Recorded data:

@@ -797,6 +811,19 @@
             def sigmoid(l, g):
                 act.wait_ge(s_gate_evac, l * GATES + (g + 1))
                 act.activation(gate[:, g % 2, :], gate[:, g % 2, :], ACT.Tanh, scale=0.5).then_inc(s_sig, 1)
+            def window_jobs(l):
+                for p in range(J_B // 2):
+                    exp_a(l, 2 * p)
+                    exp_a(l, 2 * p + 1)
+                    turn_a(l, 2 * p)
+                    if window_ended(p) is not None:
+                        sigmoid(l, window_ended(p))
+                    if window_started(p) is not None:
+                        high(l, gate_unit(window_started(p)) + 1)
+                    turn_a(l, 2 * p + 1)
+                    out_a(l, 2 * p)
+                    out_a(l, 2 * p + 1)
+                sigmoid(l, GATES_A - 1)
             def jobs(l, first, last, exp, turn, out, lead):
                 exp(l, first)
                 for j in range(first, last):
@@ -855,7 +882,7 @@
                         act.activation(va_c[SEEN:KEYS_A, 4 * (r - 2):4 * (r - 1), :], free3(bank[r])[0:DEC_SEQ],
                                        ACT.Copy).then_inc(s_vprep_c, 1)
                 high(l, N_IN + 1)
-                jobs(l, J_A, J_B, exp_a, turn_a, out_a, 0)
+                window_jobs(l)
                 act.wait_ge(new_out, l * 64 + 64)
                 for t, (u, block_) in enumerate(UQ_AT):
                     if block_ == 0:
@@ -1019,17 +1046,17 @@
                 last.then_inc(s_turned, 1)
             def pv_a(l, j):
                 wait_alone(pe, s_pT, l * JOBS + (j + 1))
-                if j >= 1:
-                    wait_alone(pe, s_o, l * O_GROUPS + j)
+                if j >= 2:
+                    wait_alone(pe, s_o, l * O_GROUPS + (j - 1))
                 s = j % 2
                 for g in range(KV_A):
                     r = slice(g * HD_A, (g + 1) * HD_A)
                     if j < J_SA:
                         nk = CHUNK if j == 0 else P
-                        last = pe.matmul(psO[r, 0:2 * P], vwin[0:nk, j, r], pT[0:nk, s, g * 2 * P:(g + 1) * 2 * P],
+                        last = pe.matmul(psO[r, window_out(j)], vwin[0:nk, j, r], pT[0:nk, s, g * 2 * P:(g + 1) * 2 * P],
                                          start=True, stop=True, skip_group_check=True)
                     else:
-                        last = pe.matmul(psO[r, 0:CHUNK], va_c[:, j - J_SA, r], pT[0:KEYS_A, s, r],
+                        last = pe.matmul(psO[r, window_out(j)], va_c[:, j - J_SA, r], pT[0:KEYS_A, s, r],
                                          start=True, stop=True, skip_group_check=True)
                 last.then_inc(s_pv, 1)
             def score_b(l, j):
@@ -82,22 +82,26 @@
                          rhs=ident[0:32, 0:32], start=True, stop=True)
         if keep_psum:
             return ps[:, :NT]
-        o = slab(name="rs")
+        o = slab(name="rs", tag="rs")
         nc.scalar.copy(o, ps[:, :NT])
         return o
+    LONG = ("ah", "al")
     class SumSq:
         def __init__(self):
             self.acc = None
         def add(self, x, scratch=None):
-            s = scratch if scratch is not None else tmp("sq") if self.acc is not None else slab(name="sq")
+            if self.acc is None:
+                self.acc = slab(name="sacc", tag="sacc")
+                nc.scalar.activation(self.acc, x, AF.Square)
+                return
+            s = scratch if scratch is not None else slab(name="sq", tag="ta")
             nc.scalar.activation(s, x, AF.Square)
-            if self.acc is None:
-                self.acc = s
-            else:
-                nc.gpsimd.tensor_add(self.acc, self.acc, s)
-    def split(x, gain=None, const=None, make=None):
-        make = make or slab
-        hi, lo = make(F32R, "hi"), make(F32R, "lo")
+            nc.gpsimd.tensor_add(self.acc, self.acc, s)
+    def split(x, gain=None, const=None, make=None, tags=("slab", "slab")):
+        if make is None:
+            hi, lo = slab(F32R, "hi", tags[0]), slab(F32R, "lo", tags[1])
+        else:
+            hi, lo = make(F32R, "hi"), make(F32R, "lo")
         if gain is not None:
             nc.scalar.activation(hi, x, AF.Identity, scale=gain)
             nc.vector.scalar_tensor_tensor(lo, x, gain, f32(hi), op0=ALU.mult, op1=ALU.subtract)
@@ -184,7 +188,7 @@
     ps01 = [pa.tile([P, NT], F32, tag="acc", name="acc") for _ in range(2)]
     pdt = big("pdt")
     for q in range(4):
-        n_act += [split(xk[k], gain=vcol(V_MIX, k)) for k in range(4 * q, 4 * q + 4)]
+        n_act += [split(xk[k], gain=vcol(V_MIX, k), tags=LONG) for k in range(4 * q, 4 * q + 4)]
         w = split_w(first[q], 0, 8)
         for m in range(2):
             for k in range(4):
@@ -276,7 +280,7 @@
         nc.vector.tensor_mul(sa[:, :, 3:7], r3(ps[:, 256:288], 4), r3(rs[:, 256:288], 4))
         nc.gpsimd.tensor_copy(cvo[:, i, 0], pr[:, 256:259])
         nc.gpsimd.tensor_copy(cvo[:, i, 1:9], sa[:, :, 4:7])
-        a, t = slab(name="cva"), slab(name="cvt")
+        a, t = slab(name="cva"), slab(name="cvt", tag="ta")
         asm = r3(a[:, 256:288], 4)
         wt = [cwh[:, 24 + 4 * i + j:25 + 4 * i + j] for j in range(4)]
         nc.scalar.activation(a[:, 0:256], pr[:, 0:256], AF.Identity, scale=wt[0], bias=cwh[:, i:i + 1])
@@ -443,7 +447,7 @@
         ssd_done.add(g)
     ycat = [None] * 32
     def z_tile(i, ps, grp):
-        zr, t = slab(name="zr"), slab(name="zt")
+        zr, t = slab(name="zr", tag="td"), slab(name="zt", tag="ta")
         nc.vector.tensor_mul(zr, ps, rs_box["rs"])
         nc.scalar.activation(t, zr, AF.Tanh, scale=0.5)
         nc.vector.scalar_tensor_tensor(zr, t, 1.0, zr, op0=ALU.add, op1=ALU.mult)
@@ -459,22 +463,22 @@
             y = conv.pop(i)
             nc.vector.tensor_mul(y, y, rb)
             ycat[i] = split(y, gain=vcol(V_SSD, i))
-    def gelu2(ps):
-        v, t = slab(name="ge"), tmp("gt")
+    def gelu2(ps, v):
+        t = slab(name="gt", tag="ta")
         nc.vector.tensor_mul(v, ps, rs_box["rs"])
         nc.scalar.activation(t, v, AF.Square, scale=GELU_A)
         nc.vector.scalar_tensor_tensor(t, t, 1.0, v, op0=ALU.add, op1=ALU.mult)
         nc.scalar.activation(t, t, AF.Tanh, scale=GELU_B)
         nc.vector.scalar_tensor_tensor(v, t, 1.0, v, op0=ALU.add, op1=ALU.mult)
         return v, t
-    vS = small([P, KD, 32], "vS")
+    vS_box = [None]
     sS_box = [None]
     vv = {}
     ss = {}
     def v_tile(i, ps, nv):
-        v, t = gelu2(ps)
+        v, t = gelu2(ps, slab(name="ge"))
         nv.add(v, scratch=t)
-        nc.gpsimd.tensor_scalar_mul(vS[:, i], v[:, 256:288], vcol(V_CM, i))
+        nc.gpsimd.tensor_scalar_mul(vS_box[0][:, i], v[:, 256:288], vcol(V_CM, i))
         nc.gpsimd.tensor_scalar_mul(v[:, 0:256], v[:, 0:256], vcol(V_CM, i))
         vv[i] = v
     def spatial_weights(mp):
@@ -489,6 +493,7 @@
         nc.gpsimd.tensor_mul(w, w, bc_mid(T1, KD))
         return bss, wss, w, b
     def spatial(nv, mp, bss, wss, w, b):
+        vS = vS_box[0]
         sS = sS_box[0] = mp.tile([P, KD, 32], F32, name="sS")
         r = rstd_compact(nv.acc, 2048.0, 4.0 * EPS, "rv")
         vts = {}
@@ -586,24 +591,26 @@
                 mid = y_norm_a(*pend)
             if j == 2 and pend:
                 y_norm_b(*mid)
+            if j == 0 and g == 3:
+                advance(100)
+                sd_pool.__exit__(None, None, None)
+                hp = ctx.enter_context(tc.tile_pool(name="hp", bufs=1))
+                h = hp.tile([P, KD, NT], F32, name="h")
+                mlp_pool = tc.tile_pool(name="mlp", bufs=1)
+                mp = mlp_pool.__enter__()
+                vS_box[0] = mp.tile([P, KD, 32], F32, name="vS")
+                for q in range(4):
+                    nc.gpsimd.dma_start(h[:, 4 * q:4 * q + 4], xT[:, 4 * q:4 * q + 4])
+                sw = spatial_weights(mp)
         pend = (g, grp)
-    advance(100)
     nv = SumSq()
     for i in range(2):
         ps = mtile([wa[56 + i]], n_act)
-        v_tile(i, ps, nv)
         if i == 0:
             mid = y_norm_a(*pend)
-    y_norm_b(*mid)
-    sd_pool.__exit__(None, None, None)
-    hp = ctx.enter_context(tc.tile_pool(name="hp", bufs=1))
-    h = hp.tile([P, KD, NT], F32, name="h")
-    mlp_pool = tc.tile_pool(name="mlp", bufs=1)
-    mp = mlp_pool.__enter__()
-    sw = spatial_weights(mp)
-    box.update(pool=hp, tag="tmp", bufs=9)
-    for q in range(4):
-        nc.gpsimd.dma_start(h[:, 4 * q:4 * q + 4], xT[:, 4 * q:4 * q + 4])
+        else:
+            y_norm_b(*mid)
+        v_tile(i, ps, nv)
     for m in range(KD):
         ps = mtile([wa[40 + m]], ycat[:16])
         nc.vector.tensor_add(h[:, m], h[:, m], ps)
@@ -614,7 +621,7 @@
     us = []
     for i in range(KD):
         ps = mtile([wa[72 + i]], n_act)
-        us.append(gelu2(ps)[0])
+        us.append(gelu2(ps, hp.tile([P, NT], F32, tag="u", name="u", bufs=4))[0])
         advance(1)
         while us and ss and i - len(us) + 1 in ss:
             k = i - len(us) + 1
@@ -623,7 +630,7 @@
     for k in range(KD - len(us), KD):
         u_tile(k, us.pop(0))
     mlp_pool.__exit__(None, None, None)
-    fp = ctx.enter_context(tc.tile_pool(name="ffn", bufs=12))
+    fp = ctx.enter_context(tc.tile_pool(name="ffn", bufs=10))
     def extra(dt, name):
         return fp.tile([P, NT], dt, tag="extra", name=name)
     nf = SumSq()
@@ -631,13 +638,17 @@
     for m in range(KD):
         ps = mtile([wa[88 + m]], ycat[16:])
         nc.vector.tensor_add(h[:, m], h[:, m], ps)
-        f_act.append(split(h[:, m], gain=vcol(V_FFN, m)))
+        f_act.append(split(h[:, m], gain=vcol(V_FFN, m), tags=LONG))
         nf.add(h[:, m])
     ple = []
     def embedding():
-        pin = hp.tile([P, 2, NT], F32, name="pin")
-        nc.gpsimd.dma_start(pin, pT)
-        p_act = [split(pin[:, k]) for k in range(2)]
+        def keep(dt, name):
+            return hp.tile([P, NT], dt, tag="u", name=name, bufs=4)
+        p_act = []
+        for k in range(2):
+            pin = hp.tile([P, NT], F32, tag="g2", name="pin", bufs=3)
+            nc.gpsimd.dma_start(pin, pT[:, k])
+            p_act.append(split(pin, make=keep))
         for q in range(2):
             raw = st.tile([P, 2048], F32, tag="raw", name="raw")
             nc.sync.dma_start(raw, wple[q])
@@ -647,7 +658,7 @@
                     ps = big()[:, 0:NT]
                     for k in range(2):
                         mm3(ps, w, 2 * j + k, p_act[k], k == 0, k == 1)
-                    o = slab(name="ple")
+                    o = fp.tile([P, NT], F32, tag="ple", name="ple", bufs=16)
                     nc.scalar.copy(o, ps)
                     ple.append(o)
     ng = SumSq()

Task details: Among the entries above, find the line with "ACT.Copy).then_inc(s_vprep_c, 1)" and the line with "act.wait_ge(new_out, l *"; give again exactly these two lines and all lines between them.

Result of this exercise:
                                        ACT.Copy).then_inc(s_vprep_c, 1)
                 high(l, N_IN + 1)
-                jobs(l, J_A, J_B, exp_a, turn_a, out_a, 0)
+                window_jobs(l)
                 act.wait_ge(new_out, l * 64 + 64)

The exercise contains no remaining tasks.